Pick out the lines below with "tail" and list them.

----

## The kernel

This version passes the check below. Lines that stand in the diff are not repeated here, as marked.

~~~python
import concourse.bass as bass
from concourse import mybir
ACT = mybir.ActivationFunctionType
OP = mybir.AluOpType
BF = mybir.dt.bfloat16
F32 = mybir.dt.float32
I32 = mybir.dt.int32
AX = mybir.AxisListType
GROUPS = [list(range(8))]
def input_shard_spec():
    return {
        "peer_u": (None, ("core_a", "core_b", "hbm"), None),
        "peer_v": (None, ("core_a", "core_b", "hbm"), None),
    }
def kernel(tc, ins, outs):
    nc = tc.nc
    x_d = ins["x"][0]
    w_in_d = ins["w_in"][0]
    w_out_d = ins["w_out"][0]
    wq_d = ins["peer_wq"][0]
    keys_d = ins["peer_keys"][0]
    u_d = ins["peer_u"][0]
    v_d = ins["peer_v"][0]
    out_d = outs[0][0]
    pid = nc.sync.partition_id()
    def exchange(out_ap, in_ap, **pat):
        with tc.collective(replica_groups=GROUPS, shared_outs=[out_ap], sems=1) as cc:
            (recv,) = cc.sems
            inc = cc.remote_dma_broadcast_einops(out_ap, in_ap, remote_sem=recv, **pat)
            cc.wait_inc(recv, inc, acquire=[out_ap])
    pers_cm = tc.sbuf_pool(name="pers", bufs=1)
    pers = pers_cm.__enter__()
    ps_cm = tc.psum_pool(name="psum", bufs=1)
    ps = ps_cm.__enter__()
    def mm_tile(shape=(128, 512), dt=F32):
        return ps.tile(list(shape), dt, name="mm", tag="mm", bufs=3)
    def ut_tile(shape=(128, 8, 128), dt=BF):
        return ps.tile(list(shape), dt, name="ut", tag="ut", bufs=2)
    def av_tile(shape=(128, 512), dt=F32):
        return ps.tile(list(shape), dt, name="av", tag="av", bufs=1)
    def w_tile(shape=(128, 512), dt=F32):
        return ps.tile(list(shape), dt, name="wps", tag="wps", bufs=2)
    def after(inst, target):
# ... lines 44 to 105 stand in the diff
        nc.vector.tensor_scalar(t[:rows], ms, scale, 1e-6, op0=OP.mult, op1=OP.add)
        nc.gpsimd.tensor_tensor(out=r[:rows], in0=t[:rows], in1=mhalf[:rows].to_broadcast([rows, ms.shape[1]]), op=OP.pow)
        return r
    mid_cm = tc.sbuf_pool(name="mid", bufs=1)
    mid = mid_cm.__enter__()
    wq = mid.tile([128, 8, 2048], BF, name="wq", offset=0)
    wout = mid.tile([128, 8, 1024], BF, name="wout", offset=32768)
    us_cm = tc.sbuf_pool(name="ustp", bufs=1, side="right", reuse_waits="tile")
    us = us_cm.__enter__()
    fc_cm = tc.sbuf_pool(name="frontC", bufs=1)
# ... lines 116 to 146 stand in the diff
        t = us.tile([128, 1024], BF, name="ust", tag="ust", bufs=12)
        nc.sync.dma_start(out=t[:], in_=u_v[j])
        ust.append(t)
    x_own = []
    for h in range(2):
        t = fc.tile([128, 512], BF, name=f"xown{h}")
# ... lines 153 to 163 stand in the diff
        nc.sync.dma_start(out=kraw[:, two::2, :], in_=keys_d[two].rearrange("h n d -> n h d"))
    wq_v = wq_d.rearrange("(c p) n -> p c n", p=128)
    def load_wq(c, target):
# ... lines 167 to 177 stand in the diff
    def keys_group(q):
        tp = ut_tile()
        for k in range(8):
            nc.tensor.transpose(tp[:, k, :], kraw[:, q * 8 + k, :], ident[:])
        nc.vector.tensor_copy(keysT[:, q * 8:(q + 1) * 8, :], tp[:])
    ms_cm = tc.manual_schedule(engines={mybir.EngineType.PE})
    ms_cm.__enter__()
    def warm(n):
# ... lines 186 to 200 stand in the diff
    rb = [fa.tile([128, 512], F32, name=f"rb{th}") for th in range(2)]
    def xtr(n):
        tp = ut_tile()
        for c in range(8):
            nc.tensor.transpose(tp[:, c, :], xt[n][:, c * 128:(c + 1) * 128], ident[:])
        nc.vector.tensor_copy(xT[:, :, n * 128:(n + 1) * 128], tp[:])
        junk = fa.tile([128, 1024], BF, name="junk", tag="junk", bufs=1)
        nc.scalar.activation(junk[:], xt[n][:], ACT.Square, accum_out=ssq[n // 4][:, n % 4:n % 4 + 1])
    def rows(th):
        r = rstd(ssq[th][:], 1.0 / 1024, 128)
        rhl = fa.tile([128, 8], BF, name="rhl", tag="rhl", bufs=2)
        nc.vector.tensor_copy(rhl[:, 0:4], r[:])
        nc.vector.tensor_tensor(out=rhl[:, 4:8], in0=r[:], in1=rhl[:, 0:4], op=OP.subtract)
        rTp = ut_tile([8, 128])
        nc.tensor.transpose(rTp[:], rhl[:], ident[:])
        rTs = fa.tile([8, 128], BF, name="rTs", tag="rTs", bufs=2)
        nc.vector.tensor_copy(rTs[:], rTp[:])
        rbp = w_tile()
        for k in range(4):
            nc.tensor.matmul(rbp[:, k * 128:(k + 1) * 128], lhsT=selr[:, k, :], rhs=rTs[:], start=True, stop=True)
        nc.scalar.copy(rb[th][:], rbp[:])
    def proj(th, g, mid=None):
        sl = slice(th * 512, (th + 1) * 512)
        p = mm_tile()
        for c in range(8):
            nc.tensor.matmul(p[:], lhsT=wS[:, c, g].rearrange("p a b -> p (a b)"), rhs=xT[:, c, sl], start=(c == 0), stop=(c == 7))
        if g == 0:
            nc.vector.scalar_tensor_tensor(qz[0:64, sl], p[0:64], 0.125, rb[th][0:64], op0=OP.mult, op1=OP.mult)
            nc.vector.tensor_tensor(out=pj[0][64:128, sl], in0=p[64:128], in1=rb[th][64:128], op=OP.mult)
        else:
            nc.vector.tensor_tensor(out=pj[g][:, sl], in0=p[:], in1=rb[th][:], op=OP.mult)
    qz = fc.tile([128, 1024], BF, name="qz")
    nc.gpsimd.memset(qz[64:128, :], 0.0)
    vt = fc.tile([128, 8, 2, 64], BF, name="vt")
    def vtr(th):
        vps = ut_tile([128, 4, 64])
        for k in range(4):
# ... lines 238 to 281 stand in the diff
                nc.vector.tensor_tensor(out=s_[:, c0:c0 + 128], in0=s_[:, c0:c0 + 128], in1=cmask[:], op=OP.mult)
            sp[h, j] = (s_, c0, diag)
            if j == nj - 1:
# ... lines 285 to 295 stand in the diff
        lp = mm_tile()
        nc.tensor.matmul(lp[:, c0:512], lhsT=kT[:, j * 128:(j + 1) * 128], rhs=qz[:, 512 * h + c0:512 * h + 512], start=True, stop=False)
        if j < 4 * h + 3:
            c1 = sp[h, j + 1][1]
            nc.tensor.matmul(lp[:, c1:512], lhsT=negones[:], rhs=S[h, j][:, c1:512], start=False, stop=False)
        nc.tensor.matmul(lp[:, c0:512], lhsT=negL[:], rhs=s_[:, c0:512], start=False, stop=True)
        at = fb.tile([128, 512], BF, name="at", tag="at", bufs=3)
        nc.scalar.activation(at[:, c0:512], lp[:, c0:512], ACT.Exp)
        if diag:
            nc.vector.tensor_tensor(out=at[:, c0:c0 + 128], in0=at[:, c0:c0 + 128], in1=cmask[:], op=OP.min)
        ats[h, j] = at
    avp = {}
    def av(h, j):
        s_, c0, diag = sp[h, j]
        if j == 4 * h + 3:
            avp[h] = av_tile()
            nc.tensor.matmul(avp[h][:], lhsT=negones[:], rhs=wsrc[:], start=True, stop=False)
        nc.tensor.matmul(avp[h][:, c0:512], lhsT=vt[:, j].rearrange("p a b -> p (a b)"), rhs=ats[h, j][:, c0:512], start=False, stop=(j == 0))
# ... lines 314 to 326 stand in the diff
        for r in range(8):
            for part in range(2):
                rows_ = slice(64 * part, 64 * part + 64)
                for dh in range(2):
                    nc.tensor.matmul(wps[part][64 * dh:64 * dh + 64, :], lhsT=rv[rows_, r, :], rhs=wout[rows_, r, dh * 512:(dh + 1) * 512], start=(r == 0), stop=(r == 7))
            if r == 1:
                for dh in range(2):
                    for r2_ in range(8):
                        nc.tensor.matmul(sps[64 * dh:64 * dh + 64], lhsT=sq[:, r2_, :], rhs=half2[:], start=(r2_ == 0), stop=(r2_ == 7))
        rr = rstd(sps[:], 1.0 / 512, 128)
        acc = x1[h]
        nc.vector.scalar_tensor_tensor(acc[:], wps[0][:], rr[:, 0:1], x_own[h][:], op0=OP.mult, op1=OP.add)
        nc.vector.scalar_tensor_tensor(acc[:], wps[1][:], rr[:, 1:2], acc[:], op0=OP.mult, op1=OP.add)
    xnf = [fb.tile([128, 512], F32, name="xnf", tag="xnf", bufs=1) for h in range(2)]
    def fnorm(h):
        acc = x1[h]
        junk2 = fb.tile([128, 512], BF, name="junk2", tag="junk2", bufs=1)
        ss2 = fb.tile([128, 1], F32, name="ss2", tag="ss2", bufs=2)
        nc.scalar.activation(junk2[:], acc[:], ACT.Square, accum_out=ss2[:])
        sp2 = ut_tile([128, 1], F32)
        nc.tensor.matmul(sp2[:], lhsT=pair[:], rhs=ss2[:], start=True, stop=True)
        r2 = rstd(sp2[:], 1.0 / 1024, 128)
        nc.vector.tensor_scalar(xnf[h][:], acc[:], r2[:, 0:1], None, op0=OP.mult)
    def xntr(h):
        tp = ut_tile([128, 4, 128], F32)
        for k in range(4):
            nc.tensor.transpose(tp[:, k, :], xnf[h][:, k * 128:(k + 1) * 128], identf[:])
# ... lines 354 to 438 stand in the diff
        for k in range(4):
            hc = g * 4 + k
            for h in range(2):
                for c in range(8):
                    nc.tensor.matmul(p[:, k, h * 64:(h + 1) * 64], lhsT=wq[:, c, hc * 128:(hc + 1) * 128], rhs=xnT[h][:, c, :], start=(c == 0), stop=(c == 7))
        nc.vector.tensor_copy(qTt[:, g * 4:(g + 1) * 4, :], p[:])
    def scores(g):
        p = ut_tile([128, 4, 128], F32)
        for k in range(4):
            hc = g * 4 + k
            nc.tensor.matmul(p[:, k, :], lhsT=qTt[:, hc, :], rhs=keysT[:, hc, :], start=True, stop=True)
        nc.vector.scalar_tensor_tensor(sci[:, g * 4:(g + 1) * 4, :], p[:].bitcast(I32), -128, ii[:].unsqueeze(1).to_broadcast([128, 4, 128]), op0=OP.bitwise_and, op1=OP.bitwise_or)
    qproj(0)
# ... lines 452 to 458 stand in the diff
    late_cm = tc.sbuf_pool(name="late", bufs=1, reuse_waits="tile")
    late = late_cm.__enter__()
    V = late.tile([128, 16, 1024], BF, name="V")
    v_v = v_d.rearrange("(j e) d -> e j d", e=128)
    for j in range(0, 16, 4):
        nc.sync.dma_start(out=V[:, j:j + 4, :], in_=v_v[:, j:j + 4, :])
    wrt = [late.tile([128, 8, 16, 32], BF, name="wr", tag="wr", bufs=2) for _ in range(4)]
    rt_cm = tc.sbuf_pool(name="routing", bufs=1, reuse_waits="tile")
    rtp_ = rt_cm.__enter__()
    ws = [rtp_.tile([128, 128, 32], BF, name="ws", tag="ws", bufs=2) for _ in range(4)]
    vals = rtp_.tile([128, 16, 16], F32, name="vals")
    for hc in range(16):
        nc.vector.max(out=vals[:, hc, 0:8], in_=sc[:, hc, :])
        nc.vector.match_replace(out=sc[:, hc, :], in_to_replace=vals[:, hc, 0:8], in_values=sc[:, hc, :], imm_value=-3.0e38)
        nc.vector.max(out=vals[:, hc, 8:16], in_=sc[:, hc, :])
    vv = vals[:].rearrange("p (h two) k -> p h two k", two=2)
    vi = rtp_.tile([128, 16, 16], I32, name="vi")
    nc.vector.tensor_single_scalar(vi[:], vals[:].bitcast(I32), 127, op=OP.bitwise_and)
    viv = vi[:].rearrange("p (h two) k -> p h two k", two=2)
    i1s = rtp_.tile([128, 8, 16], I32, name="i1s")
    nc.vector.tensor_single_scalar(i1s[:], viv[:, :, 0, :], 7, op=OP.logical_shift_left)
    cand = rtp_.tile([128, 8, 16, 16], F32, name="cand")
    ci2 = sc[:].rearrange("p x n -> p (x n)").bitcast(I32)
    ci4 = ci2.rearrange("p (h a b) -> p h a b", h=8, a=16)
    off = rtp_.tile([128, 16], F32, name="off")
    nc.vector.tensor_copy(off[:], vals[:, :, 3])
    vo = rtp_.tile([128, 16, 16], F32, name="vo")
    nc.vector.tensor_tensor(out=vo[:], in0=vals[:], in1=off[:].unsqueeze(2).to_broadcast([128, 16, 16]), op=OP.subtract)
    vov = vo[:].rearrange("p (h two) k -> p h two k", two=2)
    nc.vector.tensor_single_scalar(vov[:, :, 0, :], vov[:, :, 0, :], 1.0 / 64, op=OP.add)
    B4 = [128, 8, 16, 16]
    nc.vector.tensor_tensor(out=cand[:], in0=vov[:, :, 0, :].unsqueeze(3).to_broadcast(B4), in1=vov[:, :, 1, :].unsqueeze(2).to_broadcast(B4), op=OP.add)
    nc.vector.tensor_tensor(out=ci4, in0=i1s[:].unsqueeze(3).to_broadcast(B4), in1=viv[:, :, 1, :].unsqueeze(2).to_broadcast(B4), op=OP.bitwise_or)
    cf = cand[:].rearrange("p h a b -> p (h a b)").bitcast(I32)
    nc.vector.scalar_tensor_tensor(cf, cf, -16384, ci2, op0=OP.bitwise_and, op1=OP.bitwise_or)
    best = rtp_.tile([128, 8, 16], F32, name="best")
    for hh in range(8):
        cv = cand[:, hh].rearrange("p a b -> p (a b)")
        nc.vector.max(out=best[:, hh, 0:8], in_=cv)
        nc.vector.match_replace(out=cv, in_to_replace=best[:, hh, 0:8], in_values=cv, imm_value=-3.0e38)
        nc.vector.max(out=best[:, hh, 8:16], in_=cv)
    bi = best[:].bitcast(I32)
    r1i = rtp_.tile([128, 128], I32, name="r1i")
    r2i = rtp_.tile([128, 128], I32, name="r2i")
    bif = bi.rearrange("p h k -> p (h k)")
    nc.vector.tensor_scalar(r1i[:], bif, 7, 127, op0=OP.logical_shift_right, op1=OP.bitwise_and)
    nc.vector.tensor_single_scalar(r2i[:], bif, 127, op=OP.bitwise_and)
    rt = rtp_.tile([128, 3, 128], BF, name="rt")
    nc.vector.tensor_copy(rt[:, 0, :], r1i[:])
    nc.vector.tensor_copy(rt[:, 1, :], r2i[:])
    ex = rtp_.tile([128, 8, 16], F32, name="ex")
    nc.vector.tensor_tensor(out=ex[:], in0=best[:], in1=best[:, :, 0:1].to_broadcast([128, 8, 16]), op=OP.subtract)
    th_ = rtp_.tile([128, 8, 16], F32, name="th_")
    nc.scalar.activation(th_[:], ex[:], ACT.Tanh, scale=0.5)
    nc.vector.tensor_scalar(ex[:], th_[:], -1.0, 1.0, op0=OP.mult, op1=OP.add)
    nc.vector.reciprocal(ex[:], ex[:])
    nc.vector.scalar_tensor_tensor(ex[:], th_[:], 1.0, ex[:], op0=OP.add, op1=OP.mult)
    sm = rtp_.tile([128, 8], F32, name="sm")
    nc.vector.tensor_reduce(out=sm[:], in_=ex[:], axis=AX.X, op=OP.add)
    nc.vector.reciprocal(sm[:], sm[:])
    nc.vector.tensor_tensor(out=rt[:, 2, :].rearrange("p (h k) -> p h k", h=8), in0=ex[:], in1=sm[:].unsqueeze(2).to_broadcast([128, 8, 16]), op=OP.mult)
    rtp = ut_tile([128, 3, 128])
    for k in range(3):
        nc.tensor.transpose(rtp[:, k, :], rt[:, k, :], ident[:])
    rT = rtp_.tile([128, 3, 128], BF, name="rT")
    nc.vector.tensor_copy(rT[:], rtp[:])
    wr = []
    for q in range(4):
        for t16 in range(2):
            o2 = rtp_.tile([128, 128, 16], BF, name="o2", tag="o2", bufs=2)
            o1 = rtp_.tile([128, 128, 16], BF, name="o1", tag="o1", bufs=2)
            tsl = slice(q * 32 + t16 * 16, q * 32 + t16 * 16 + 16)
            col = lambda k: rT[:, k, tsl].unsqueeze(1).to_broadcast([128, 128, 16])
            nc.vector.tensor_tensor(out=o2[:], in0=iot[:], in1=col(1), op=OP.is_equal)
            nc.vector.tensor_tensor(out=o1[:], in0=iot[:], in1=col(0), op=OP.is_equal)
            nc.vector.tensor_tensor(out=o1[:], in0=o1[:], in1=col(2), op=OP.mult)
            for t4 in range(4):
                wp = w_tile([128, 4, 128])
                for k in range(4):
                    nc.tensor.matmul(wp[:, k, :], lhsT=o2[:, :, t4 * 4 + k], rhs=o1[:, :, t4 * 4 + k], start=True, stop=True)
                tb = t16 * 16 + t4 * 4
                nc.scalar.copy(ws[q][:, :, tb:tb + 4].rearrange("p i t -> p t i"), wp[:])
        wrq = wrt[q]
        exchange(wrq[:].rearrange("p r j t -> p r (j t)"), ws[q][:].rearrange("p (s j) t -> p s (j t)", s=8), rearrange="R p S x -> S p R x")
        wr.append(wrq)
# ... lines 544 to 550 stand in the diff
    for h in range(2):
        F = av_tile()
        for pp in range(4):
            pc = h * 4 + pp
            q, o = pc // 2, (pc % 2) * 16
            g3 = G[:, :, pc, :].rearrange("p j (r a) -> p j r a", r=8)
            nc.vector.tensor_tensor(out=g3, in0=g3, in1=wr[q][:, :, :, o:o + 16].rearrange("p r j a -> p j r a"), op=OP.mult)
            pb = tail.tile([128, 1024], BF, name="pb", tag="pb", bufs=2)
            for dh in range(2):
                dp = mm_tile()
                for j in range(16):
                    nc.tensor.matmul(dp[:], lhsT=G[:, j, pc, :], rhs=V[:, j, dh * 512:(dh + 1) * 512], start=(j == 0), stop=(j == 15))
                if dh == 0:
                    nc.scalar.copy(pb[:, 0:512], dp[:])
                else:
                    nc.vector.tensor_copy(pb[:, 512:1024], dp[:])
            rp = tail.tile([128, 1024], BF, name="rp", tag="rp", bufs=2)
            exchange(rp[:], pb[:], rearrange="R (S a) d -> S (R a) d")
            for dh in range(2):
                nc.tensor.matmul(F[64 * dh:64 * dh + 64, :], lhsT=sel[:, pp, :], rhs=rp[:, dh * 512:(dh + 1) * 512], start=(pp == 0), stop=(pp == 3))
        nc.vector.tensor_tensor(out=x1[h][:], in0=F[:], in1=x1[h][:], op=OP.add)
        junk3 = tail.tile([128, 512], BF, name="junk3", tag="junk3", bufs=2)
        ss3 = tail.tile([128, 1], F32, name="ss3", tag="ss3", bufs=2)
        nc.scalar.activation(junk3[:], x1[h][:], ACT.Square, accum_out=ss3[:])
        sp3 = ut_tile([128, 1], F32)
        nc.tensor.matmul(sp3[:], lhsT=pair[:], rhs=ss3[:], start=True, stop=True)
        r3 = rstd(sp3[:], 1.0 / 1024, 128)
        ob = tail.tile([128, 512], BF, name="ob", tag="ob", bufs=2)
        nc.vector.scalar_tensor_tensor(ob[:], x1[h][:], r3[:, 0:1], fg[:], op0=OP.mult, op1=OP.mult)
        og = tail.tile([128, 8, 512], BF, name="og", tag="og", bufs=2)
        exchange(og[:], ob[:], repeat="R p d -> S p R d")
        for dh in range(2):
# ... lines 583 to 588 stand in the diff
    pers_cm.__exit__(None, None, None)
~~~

----

[Completed exercise]:
            pb = tail.tile([128, 1024], BF, name="pb", tag="pb", bufs=2)
            rp = tail.tile([128, 1024], BF, name="rp", tag="rp", bufs=2)
        junk3 = tail.tile([128, 512], BF, name="junk3", tag="junk3", bufs=2)
        ss3 = tail.tile([128, 1], F32, name="ss3", tag="ss3", bufs=2)
        ob = tail.tile([128, 512], BF, name="ob", tag="ob", bufs=2)
        og = tail.tile([128, 8, 512], BF, name="og", tag="og", bufs=2)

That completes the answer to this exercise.